» **What needs to be done**
All lines with the word "output" must be pulled from the entries below.

» **Items from a dataset**
= Beginning of Section =
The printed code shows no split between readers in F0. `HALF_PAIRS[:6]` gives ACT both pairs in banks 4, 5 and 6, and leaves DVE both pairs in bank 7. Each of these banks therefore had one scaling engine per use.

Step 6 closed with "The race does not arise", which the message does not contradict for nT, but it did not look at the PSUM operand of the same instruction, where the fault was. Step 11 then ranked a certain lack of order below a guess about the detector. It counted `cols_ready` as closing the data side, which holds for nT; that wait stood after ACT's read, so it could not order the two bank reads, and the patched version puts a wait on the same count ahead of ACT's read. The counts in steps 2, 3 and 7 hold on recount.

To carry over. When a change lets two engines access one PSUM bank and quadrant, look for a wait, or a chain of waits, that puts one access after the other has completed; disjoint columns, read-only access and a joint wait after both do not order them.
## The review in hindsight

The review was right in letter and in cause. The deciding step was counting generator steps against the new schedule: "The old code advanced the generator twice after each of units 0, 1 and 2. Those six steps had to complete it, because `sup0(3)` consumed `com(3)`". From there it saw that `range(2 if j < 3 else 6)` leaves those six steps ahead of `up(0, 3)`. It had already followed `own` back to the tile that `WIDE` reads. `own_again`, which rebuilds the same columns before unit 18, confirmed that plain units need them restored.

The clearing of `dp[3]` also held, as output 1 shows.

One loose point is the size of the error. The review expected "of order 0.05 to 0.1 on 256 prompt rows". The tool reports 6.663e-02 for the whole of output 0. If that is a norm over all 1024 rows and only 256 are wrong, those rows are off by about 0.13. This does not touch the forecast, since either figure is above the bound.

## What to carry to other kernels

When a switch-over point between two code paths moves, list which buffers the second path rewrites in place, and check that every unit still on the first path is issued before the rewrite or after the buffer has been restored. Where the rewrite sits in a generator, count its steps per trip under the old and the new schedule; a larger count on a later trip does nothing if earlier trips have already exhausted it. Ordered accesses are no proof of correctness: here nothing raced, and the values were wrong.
= End of Section =
» **Task response**
The clearing of `dp[3]` also held, as output 1 shows.
One loose point is the size of the error. The review expected "of order 0.05 to 0.1 on 256 prompt rows". The tool reports 6.663e-02 for the whole of output 0. If that is a norm over all 1024 rows and only 256 are wrong, those rows are off by about 0.13. This does not touch the forecast, since either figure is above the bound.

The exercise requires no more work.